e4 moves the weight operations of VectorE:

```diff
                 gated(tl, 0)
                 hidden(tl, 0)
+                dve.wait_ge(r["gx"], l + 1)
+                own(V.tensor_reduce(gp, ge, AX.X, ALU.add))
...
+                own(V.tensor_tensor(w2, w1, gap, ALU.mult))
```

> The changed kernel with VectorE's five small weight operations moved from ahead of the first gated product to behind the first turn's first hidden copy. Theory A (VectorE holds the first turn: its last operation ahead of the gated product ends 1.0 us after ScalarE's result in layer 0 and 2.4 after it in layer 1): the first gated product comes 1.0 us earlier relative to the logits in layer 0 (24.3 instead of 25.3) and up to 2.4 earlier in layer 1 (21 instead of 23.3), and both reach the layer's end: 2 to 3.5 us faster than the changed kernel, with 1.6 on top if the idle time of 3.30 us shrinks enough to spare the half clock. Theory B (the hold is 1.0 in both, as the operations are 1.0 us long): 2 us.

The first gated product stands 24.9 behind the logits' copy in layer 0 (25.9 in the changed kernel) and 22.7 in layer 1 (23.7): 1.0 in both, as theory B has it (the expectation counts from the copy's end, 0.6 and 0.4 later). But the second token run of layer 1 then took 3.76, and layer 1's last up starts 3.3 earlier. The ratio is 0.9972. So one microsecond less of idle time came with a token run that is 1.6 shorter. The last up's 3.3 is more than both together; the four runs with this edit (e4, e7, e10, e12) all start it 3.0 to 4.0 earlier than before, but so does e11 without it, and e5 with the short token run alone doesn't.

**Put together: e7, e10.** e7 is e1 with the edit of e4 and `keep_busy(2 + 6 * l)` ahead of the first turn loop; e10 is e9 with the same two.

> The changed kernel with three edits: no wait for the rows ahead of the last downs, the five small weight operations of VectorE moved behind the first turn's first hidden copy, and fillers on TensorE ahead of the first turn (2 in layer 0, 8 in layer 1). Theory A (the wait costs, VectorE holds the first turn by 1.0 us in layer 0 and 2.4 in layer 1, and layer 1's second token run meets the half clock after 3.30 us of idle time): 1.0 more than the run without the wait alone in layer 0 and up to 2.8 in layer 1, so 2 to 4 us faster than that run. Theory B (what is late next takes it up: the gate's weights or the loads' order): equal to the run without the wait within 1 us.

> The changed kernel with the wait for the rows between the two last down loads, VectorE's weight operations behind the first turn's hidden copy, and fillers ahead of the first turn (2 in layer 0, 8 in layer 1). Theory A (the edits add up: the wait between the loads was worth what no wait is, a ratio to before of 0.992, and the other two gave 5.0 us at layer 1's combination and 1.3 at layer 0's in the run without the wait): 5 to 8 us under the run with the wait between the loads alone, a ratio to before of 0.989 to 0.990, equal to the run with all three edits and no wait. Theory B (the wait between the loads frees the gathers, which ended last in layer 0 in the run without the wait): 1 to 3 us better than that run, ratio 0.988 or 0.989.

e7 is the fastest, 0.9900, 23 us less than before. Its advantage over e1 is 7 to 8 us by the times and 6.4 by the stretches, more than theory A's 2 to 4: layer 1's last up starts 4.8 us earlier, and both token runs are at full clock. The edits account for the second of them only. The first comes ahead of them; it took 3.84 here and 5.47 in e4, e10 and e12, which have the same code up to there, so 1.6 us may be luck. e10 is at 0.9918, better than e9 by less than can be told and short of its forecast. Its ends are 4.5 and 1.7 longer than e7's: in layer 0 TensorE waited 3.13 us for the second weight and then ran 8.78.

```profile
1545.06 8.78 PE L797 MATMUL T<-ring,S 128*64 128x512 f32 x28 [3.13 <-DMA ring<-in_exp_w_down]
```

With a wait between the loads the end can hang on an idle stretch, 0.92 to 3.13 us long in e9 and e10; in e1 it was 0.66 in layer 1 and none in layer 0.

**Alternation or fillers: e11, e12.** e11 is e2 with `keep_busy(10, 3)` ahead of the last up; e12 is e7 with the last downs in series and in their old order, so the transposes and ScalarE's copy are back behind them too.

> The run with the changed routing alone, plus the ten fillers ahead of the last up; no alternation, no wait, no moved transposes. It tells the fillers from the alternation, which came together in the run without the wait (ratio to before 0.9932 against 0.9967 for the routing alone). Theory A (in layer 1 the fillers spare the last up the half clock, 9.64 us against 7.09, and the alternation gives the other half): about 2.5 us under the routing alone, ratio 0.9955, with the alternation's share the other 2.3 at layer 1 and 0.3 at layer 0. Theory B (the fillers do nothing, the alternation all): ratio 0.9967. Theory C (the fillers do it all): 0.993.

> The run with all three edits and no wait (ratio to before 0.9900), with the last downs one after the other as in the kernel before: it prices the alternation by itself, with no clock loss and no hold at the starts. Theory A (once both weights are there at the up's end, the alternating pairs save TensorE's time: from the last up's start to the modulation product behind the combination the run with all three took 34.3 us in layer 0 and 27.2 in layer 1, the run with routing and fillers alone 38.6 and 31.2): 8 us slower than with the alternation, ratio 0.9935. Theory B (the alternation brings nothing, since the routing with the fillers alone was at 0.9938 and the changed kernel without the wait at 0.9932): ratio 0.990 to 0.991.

---

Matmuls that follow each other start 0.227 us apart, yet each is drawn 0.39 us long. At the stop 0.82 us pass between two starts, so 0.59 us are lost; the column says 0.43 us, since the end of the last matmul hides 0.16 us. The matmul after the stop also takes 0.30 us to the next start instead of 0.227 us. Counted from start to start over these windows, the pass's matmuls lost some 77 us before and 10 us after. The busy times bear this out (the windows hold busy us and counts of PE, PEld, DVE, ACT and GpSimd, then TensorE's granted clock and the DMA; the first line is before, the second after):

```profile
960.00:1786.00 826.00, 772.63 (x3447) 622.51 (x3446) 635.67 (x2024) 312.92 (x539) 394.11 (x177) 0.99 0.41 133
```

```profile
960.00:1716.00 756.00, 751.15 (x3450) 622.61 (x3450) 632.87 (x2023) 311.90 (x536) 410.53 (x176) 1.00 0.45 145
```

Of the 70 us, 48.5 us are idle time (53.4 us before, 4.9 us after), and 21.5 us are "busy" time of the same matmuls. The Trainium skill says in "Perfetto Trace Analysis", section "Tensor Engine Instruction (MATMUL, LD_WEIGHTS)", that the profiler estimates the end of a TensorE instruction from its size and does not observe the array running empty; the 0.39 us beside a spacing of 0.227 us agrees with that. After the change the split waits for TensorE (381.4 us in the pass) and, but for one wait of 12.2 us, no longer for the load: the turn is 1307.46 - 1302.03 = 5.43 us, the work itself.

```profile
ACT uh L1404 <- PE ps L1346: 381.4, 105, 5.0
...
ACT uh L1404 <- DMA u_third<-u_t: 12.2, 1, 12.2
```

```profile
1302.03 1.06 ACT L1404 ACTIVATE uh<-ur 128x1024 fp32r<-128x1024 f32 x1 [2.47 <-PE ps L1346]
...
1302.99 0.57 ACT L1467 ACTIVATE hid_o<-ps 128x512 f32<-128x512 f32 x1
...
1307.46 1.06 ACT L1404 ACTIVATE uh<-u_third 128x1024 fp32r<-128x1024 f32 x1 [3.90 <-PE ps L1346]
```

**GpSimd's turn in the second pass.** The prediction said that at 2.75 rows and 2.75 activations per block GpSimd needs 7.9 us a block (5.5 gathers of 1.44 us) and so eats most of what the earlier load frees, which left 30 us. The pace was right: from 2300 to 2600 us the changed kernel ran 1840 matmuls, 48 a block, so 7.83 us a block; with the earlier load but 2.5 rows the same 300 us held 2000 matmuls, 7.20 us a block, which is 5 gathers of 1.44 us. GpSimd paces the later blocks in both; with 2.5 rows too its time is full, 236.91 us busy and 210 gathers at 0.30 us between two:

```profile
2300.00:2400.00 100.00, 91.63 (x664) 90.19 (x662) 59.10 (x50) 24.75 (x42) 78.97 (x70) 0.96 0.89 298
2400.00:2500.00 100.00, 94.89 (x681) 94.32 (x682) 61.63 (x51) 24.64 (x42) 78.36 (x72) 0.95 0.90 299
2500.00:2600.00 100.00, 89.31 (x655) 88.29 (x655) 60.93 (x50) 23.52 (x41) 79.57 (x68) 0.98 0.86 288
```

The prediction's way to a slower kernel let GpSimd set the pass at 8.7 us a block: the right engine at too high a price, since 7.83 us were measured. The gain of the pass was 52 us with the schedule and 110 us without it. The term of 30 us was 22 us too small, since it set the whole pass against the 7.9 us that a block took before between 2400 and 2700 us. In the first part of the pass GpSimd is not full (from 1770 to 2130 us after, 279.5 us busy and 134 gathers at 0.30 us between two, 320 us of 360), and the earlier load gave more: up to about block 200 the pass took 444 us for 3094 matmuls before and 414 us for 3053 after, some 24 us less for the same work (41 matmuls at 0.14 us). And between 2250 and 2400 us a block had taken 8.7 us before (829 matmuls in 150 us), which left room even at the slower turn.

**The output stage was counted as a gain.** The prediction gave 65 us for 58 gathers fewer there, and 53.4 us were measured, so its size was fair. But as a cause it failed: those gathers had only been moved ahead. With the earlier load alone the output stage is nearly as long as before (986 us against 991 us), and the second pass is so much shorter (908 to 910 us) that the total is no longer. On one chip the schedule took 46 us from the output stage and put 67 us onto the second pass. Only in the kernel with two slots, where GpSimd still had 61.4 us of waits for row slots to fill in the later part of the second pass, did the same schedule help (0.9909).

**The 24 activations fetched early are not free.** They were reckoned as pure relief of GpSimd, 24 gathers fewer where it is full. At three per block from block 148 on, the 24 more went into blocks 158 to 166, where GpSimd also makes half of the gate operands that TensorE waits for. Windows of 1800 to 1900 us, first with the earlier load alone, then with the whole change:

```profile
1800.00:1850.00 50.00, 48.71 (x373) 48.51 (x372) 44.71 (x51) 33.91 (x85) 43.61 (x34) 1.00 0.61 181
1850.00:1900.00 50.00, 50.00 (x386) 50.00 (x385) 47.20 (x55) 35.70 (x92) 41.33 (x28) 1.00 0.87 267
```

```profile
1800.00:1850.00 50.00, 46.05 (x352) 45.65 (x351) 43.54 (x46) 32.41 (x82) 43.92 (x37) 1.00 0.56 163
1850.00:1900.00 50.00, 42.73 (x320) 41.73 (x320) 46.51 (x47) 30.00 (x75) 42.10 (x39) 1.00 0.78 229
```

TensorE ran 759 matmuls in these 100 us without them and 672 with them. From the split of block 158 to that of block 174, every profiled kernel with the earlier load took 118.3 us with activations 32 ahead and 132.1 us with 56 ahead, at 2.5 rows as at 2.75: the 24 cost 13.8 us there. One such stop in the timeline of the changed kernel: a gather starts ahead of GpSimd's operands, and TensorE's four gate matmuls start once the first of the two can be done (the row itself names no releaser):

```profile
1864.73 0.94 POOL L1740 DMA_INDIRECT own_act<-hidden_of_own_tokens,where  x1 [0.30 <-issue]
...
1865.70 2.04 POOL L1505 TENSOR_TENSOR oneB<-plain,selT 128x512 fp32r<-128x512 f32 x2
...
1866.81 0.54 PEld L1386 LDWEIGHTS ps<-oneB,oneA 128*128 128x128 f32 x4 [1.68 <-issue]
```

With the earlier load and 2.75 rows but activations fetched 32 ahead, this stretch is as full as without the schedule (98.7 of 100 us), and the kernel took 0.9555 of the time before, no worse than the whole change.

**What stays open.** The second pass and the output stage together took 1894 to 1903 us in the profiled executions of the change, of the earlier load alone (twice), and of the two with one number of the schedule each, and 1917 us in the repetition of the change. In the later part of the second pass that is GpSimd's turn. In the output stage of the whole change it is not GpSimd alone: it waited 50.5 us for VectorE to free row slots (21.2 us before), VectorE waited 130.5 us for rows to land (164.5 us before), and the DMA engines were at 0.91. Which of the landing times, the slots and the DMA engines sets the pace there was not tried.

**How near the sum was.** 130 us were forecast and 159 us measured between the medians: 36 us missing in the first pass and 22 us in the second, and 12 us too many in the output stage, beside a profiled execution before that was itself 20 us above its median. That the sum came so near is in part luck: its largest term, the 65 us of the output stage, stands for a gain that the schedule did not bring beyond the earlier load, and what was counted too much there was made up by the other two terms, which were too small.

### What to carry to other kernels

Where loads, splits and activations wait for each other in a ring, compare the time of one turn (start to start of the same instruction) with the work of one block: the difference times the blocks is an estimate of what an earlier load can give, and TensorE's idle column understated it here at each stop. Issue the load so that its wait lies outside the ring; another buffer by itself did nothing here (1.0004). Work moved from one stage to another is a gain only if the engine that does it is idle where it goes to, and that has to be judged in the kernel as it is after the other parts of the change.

Requirement:
Extract from the listing above the lines between the line containing "e4 moves the" and the line containing "the same two.", keeping both of those lines. Output nothing else.

Exercise result:
e4 moves the weight operations of VectorE:

```diff
                 gated(tl, 0)
                 hidden(tl, 0)
+                dve.wait_ge(r["gx"], l + 1)
+                own(V.tensor_reduce(gp, ge, AX.X, ALU.add))
...
+                own(V.tensor_tensor(w2, w1, gap, ALU.mult))
```

> The changed kernel with VectorE's five small weight operations moved from ahead of the first gated product to behind the first turn's first hidden copy. Theory A (VectorE holds the first turn: its last operation ahead of the gated product ends 1.0 us after ScalarE's result in layer 0 and 2.4 after it in layer 1): the first gated product comes 1.0 us earlier relative to the logits in layer 0 (24.3 instead of 25.3) and up to 2.4 earlier in layer 1 (21 instead of 23.3), and both reach the layer's end: 2 to 3.5 us faster than the changed kernel, with 1.6 on top if the idle time of 3.30 us shrinks enough to spare the half clock. Theory B (the hold is 1.0 in both, as the operations are 1.0 us long): 2 us.

The first gated product stands 24.9 behind the logits' copy in layer 0 (25.9 in the changed kernel) and 22.7 in layer 1 (23.7): 1.0 in both, as theory B has it (the expectation counts from the copy's end, 0.6 and 0.4 later). But the second token run of layer 1 then took 3.76, and layer 1's last up starts 3.3 earlier. The ratio is 0.9972. So one microsecond less of idle time came with a token run that is 1.6 shorter. The last up's 3.3 is more than both together; the four runs with this edit (e4, e7, e10, e12) all start it 3.0 to 4.0 earlier than before, but so does e11 without it, and e5 with the short token run alone doesn't.

**Put together: e7, e10.** e7 is e1 with the edit of e4 and `keep_busy(2 + 6 * l)` ahead of the first turn loop; e10 is e9 with the same two.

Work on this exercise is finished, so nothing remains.